[[ Extracted entries, beginning ]]
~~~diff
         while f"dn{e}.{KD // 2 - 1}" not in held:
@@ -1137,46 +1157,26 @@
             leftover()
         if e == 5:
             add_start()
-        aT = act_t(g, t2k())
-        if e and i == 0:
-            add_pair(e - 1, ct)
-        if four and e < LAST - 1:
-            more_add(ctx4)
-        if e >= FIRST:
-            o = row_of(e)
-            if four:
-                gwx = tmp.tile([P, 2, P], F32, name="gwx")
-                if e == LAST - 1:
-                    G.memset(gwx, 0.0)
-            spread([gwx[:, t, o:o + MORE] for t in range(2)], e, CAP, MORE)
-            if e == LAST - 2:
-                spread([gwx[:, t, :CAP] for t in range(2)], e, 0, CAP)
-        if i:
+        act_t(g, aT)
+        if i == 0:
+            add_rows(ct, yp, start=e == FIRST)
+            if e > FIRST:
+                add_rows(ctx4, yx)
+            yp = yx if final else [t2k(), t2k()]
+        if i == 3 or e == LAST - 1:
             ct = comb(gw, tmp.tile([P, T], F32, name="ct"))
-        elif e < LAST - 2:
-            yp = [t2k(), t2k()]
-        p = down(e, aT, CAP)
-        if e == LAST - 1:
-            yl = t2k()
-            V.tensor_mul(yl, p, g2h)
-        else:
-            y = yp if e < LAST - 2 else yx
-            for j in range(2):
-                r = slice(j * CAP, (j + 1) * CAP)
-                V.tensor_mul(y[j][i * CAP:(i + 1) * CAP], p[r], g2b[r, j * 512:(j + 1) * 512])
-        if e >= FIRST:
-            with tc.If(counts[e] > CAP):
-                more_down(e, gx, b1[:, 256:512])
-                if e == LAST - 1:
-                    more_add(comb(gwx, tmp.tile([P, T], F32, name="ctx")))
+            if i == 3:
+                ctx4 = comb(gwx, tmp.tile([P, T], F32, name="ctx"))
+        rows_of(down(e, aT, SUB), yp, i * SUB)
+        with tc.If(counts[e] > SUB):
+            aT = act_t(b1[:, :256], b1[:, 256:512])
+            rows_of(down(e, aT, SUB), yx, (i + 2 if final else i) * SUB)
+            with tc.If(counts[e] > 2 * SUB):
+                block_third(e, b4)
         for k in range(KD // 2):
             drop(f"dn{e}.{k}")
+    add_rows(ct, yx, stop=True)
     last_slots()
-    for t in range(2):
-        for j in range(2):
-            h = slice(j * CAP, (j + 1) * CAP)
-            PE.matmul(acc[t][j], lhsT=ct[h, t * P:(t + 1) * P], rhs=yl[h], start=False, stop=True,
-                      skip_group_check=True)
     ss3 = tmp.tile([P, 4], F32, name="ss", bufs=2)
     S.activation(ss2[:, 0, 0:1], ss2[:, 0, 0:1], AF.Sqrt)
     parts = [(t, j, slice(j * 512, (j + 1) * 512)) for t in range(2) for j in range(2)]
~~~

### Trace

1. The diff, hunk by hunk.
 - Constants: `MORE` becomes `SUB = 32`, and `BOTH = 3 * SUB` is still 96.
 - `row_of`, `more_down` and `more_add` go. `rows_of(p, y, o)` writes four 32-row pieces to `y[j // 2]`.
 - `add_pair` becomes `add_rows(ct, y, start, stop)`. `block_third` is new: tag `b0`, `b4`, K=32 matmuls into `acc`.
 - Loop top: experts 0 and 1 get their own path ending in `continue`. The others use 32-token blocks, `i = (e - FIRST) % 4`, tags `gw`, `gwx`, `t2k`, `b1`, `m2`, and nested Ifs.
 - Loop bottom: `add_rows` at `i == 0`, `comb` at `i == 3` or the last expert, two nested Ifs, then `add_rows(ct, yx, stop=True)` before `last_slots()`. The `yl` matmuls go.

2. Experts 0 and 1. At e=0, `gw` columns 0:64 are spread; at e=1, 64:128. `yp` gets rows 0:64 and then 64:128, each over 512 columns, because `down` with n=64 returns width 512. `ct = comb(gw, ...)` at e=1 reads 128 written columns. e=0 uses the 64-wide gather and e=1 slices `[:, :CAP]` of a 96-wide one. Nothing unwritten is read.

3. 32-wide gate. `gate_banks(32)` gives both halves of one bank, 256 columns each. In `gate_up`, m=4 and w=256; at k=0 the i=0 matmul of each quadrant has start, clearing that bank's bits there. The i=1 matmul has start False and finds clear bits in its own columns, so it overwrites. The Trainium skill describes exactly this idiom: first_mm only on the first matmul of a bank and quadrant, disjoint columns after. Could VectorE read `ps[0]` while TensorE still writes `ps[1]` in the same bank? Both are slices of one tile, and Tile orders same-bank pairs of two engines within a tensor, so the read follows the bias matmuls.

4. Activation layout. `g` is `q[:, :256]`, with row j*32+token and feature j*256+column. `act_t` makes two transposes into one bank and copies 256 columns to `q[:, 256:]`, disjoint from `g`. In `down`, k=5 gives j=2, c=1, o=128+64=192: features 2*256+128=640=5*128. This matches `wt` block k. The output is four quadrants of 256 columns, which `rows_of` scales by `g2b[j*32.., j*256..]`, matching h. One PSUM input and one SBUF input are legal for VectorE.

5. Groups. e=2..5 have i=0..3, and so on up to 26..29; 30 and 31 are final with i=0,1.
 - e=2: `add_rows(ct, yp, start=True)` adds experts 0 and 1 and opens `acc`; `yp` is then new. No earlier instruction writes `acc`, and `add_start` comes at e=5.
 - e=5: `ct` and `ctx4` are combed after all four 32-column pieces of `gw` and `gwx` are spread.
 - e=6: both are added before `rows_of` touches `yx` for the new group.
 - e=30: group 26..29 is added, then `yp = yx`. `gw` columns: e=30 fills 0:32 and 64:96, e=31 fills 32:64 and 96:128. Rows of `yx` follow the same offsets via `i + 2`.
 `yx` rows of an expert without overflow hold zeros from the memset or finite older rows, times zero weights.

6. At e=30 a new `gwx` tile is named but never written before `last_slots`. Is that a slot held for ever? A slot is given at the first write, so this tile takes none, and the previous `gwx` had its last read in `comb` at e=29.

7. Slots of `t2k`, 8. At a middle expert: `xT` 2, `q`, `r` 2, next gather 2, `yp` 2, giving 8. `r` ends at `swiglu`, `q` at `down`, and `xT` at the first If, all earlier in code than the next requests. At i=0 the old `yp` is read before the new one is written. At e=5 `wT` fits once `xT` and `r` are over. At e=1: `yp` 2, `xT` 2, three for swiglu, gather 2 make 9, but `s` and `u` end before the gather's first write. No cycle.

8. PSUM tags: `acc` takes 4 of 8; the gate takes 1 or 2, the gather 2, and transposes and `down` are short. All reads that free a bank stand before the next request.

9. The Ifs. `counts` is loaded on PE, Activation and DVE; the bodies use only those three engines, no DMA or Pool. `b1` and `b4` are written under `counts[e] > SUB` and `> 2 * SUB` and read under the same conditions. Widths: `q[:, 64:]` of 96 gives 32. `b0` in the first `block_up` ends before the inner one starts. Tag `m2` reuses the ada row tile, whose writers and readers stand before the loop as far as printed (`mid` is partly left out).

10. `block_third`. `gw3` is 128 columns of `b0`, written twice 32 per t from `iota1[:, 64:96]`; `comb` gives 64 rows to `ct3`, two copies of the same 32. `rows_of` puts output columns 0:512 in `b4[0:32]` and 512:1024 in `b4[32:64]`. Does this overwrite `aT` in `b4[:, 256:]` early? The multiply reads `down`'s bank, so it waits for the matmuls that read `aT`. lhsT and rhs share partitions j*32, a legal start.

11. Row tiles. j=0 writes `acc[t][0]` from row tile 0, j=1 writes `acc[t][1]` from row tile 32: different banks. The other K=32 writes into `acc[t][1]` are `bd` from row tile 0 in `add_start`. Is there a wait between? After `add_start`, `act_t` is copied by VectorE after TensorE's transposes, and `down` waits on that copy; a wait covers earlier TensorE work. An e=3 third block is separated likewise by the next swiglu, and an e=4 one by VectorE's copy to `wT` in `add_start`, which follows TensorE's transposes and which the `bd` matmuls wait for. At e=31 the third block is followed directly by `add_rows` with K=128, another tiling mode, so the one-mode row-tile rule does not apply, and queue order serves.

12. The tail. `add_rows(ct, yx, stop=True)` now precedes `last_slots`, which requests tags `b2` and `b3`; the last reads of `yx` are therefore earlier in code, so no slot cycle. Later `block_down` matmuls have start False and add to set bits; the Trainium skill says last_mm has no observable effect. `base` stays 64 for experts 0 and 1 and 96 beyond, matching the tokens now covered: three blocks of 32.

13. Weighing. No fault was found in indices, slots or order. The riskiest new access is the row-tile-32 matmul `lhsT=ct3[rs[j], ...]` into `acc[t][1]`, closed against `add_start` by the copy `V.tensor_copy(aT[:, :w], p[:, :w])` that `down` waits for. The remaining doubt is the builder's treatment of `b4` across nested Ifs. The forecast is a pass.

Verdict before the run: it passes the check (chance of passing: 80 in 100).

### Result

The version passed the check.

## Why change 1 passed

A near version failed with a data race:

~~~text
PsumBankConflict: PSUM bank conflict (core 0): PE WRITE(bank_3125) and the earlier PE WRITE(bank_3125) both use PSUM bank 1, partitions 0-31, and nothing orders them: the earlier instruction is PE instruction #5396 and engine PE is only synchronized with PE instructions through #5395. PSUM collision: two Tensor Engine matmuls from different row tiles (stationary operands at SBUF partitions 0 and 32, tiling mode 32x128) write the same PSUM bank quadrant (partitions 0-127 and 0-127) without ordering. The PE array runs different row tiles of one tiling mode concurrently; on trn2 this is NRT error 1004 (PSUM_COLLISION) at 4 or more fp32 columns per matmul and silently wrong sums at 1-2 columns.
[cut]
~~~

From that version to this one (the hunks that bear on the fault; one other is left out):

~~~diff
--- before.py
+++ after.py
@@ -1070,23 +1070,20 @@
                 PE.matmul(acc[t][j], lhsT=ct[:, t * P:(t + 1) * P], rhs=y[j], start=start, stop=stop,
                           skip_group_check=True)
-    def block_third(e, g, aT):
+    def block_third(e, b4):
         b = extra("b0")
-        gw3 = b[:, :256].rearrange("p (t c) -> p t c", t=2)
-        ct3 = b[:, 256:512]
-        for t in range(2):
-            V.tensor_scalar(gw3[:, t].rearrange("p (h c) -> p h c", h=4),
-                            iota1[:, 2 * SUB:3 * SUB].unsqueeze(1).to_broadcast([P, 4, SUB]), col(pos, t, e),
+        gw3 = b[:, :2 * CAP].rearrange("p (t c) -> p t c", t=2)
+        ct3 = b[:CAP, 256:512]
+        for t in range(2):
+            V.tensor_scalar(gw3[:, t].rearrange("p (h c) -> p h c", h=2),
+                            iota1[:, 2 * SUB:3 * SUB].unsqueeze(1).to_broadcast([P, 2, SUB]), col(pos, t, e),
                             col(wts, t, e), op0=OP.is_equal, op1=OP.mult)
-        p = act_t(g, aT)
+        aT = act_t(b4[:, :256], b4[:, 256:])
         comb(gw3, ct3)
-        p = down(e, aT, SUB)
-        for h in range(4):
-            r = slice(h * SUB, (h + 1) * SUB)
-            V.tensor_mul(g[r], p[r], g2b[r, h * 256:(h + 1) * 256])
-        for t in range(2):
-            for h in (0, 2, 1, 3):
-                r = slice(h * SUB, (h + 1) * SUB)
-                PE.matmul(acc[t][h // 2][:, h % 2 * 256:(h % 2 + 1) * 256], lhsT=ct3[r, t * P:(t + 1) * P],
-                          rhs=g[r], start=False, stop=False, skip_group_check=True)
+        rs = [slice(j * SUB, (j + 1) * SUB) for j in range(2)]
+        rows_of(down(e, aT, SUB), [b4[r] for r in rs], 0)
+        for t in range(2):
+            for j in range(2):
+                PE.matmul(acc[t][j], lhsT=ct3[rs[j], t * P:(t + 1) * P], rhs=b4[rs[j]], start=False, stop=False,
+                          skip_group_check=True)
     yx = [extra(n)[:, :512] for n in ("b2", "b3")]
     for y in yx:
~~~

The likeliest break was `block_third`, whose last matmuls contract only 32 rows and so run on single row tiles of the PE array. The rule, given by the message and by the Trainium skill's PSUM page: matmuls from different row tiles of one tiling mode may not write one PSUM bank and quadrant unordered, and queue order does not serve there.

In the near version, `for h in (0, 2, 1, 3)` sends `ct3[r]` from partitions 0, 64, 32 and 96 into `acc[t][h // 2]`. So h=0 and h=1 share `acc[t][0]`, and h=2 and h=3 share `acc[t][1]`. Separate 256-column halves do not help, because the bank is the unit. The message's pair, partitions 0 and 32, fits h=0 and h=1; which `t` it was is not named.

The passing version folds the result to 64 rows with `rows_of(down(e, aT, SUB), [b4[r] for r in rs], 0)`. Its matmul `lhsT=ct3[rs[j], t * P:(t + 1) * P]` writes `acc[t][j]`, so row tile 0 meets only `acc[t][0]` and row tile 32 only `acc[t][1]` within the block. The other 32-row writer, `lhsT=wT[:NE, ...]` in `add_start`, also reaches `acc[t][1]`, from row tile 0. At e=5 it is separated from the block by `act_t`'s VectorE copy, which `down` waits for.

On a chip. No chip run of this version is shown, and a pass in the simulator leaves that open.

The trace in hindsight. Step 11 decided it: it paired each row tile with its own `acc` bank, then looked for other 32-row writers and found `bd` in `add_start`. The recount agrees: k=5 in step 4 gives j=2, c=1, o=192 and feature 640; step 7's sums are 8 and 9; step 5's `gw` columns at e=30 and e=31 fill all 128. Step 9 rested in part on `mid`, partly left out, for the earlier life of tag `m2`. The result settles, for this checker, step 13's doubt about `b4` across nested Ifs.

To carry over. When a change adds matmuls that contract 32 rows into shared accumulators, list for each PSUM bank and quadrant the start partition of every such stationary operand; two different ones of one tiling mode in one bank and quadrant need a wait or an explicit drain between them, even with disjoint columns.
[[ Extracted entries, end ]]
• _Assignment_
Check each line of the records for the string "cycle" and copy those that have it.

• _Result of this exercise_
7. Slots of `t2k`, 8. At a middle expert: `xT` 2, `q`, `r` 2, next gather 2, `yp` 2, giving 8. `r` ends at `swiglu`, `q` at `down`, and `xT` at the first If, all earlier in code than the next requests. At i=0 the old `yp` is read before the new one is written. At e=5 `wT` fits once `xT` and `r` are over. At e=1: `yp` 2, `xT` 2, three for swiglu, gather 2 make 9, but `s` and `u` end before the gather's first write. No cycle.
12. The tail. `add_rows(ct, yx, stop=True)` now precedes `last_slots`, which requests tags `b2` and `b3`; the last reads of `yx` are therefore earlier in code, so no slot cycle. Later `block_down` matmuls have start False and add to set bits; the Trainium skill says last_mm has no observable effect. `base` stays 64 for experts 0 and 1 and 96 beyond, matching the tokens now covered: three blocks of 32.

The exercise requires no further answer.